▸ Directions for this task: Count the lines in the entries that contain the string "Silu". State nothing but the number.

=-=-=

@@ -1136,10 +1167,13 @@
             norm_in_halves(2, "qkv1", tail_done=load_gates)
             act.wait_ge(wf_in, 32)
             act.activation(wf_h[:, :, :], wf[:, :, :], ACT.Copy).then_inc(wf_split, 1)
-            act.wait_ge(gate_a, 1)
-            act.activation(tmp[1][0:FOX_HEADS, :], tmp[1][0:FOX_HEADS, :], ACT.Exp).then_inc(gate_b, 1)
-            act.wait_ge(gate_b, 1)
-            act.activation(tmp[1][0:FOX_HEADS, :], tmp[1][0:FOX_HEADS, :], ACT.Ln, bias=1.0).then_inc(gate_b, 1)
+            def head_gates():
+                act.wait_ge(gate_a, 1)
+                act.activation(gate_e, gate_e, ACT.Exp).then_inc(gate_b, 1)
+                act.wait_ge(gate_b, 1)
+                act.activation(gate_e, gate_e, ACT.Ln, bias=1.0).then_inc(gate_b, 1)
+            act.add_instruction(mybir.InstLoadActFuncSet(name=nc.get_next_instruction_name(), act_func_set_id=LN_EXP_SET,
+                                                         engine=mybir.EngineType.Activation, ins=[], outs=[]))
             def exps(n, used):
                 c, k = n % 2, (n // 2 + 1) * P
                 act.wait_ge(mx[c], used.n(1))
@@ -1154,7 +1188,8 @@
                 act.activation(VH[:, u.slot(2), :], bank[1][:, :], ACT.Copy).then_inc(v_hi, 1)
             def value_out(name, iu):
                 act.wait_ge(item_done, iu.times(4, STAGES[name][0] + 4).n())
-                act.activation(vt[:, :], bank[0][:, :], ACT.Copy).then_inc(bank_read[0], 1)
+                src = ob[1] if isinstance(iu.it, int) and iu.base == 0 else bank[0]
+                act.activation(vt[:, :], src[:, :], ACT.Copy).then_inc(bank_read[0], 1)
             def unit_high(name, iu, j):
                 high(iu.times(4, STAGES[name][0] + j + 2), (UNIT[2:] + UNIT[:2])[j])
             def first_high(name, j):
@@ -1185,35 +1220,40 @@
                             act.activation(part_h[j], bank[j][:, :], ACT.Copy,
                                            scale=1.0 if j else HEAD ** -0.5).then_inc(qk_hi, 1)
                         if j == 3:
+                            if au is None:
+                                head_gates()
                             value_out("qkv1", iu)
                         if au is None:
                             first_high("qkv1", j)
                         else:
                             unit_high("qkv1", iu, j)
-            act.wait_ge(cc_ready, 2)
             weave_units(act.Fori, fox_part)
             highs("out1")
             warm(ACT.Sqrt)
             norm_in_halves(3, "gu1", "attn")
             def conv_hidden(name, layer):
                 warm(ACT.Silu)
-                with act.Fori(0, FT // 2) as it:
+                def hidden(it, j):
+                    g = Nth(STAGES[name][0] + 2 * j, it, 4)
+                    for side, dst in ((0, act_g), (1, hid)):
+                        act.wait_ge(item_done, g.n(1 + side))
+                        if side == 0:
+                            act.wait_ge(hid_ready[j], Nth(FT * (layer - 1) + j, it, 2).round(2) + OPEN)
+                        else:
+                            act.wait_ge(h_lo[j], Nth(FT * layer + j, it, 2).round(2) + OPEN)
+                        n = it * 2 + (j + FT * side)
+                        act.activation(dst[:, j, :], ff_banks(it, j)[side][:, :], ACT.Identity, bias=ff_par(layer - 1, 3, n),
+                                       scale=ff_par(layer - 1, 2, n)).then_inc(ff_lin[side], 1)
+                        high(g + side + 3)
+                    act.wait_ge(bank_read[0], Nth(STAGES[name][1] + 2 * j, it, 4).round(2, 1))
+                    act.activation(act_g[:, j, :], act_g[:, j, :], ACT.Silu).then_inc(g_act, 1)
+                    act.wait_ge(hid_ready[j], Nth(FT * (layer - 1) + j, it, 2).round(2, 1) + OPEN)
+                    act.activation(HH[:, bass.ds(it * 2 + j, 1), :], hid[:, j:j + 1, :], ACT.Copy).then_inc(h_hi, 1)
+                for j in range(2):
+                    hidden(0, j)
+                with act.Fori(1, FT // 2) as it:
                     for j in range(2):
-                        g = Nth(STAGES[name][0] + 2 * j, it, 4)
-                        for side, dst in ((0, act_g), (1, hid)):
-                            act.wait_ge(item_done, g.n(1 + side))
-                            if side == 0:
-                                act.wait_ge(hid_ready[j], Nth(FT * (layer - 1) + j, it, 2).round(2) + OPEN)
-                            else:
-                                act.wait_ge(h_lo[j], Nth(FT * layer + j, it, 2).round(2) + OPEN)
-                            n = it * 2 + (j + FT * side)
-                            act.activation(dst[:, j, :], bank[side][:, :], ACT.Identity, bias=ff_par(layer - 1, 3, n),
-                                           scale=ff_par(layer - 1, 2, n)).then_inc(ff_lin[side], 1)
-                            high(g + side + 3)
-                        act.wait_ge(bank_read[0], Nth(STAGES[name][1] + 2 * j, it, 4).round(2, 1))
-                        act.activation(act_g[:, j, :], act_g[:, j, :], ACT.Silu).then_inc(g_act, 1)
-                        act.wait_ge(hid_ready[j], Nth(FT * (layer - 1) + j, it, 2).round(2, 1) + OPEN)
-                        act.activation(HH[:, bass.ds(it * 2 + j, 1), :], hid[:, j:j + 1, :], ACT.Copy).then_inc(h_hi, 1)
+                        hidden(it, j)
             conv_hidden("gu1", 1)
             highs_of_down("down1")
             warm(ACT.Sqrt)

=-=-=

▸ Expected answer: 3